• What is being asked: Return the run of lines below that opens with the line containing "Z_W = 2 * SGU_W" and closes with the line containing "RWKV_HEADS = D_MODEL // RWKV_HEAD", keeping each one exact.

[Dataset content Boundary: Start]

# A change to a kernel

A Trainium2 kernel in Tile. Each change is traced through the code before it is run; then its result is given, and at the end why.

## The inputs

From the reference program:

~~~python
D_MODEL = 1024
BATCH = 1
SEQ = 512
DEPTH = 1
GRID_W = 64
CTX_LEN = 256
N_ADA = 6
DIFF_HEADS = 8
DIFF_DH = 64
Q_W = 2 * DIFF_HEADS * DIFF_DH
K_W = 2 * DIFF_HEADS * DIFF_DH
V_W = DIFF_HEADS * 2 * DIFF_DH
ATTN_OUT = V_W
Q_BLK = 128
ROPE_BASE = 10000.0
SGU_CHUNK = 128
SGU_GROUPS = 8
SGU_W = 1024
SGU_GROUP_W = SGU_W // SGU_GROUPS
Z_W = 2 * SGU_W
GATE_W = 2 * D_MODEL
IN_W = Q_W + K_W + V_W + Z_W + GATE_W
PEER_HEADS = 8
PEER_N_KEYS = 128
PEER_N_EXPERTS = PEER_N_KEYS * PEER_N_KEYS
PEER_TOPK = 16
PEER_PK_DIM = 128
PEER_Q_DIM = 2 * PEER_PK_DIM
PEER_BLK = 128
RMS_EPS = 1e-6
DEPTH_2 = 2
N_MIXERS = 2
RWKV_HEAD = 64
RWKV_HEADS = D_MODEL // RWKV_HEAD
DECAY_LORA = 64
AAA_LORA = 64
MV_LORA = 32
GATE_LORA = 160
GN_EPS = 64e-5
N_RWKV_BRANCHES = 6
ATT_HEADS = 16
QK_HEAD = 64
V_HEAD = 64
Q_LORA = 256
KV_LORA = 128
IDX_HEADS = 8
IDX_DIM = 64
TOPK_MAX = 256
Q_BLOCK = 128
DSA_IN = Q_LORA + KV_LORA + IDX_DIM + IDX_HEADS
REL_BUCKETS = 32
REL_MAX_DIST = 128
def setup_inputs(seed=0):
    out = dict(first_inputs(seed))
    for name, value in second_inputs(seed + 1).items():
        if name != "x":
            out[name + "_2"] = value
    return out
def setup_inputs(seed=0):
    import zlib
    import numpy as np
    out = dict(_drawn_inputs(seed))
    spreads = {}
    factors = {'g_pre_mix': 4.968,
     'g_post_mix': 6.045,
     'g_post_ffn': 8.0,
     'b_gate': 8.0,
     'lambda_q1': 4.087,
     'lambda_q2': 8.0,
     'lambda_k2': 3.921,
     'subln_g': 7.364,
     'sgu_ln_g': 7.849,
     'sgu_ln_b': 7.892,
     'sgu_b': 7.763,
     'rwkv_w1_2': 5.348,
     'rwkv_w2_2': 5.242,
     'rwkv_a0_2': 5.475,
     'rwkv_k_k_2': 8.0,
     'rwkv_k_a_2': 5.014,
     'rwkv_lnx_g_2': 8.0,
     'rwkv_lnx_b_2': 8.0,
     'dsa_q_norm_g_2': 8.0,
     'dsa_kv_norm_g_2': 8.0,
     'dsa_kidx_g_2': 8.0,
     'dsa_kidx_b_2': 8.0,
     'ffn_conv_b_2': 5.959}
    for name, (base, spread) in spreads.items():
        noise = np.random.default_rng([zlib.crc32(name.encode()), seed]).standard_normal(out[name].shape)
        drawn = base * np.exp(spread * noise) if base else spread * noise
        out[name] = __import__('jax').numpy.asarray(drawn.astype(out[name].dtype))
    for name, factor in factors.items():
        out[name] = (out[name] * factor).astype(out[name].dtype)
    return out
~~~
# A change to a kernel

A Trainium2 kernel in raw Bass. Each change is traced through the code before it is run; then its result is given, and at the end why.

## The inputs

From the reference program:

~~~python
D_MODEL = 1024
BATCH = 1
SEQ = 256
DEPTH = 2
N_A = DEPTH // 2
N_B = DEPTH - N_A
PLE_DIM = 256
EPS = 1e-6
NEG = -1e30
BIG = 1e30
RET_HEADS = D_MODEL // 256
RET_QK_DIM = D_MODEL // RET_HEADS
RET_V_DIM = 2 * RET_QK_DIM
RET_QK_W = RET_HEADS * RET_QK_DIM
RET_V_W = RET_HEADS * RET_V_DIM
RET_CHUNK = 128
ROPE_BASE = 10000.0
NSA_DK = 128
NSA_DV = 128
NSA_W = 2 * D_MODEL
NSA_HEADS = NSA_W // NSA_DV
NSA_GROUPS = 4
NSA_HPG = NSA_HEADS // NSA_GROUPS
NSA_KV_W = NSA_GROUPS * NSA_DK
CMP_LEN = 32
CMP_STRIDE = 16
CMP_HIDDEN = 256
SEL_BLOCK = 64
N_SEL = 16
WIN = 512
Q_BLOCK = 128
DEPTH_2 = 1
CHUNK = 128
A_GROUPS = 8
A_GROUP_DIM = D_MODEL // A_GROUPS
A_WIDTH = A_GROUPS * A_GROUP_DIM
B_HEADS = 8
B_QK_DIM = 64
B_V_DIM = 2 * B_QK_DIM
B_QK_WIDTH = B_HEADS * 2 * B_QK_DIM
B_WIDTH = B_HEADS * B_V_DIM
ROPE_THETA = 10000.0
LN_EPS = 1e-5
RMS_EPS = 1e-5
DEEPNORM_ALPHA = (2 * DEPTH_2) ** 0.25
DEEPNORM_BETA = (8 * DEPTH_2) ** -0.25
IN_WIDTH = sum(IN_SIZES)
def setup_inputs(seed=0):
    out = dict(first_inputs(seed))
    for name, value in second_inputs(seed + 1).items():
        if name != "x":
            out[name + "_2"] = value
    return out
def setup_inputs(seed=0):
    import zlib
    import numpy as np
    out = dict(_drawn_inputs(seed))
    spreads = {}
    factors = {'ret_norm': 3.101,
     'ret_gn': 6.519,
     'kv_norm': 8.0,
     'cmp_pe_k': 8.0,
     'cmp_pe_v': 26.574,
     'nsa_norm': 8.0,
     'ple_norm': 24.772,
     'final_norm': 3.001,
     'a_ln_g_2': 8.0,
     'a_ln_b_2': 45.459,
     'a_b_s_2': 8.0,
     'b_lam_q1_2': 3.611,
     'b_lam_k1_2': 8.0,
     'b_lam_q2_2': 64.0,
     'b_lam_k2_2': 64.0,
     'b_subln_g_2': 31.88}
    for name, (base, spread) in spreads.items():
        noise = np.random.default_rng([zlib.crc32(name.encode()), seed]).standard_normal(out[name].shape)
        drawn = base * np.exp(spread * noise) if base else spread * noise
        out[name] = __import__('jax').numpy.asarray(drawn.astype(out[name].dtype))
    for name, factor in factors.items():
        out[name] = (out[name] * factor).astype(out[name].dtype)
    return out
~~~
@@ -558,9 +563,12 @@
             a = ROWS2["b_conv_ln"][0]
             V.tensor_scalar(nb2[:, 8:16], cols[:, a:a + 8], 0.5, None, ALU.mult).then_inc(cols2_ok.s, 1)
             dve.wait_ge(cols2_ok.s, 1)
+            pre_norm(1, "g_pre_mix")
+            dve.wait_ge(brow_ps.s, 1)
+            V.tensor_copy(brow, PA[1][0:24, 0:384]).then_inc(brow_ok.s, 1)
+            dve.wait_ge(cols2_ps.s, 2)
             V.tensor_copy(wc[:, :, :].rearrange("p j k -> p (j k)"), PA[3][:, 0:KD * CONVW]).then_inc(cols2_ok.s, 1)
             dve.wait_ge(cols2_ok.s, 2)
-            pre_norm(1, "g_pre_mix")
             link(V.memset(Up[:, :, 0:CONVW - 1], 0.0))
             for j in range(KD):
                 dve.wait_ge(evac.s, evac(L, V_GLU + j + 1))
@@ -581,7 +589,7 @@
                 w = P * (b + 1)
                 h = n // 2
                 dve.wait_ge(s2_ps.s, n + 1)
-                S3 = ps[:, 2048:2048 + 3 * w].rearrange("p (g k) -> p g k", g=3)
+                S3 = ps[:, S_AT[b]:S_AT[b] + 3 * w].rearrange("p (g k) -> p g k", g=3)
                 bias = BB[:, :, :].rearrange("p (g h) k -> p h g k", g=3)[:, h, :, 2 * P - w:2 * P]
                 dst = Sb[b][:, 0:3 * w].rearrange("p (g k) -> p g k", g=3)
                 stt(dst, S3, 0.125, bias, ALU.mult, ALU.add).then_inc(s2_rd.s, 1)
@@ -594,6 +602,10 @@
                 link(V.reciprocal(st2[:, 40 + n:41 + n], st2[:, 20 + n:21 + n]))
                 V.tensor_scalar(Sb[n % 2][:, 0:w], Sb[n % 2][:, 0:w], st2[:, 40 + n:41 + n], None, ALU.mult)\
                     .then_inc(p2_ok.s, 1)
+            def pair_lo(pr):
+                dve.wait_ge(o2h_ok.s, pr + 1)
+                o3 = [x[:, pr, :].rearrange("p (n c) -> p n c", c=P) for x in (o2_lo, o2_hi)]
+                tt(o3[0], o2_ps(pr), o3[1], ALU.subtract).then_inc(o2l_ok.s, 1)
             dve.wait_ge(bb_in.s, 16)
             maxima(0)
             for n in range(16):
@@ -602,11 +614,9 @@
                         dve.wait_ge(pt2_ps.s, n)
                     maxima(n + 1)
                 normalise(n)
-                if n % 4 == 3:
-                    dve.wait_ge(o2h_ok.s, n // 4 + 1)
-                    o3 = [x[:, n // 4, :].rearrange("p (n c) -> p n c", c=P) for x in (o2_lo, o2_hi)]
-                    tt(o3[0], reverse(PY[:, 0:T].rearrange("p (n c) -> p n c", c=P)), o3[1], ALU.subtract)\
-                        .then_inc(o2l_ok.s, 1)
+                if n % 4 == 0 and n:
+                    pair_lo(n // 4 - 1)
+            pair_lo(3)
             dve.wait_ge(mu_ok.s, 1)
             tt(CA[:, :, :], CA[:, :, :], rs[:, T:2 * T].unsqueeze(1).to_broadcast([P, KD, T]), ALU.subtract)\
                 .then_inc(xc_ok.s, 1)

[Dataset content Boundary: End]

• Solution for this exercise:
Z_W = 2 * SGU_W
GATE_W = 2 * D_MODEL
IN_W = Q_W + K_W + V_W + Z_W + GATE_W
PEER_HEADS = 8
PEER_N_KEYS = 128
PEER_N_EXPERTS = PEER_N_KEYS * PEER_N_KEYS
PEER_TOPK = 16
PEER_PK_DIM = 128
PEER_Q_DIM = 2 * PEER_PK_DIM
PEER_BLK = 128
RMS_EPS = 1e-6
DEPTH_2 = 2
N_MIXERS = 2
RWKV_HEAD = 64
RWKV_HEADS = D_MODEL // RWKV_HEAD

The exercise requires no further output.